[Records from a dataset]
========================
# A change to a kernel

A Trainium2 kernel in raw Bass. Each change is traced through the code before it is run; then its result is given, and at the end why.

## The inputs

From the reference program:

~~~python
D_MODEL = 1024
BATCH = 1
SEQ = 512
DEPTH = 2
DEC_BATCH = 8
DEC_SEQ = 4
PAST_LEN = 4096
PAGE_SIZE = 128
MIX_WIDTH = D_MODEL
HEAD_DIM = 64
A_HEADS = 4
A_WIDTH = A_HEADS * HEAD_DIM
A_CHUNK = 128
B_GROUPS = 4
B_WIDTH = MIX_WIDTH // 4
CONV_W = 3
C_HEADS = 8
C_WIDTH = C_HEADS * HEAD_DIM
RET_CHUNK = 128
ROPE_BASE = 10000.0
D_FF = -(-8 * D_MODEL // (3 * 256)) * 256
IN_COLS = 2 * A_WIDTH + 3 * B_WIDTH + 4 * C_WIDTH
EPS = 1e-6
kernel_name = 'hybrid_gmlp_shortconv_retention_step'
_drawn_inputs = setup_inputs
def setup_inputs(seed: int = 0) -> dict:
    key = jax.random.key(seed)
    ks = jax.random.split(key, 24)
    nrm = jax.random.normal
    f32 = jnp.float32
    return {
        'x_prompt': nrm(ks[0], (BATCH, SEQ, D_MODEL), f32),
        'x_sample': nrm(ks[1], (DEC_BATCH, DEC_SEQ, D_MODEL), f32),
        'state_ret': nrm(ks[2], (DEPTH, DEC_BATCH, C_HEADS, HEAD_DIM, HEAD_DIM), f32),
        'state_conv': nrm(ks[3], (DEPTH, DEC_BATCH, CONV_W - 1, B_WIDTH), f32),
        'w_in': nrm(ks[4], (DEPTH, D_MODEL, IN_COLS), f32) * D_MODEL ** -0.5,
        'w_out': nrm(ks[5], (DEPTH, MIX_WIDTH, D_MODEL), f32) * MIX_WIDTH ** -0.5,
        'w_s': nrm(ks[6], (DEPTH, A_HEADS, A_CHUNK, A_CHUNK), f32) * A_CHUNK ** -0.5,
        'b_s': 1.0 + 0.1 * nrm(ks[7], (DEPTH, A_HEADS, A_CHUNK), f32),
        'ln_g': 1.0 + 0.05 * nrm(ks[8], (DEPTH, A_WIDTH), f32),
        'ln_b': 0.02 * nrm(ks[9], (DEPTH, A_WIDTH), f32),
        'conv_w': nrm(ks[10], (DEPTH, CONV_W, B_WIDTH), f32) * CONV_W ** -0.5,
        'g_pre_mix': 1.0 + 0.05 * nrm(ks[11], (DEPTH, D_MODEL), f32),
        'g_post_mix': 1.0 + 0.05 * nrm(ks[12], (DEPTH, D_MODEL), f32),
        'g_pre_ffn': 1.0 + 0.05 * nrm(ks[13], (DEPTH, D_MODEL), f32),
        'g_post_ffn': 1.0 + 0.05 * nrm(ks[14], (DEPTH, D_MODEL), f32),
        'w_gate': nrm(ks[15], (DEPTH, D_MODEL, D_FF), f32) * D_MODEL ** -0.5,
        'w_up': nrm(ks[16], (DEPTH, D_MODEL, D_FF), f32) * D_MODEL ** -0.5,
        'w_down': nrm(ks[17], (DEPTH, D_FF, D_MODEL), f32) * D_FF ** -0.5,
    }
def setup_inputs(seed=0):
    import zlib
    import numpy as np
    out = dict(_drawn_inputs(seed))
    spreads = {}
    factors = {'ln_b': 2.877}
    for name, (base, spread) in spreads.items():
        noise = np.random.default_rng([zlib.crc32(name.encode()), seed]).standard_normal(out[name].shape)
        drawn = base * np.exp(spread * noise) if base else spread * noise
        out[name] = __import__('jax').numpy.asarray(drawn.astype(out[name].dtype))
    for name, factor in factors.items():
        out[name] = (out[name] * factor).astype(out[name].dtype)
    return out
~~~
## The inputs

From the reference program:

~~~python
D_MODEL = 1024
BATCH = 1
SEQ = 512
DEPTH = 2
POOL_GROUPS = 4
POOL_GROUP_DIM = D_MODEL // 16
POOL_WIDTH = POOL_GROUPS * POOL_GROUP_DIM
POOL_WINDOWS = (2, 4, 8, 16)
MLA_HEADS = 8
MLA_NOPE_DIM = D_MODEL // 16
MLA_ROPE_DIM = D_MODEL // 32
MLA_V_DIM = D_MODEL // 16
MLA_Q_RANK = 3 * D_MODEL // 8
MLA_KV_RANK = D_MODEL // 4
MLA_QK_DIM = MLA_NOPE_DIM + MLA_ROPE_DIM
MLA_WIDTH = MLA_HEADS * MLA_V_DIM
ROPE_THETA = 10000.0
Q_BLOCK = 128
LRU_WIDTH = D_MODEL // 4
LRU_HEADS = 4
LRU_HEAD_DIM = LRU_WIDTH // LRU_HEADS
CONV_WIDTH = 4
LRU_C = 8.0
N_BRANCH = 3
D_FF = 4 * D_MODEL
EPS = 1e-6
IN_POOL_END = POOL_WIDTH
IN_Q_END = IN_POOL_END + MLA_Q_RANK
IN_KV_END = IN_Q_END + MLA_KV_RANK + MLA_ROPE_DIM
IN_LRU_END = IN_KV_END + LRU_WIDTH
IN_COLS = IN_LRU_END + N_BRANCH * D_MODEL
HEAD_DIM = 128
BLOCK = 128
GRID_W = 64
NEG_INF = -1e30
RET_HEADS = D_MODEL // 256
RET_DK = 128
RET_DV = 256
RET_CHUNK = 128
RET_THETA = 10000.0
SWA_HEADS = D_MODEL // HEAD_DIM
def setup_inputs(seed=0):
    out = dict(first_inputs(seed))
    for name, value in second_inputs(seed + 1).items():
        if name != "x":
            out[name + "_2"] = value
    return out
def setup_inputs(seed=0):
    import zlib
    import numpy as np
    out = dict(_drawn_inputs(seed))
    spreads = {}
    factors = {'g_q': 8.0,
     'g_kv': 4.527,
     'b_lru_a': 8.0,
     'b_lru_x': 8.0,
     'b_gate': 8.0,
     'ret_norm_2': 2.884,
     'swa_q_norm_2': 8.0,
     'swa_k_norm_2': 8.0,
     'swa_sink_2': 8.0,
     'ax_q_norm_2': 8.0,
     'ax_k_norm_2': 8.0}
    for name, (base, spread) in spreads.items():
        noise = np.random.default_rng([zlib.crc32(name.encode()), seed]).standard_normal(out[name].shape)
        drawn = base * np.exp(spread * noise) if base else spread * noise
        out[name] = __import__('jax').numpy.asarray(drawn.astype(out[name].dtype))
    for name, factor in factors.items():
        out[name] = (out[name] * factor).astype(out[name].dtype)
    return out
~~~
========================
| Exercise description |
Which of the lines above carry the string "change"? Pick them out and copy them.

| Answer box |
# A change to a kernel
A Trainium2 kernel in raw Bass. Each change is traced through the code before it is run; then its result is given, and at the end why.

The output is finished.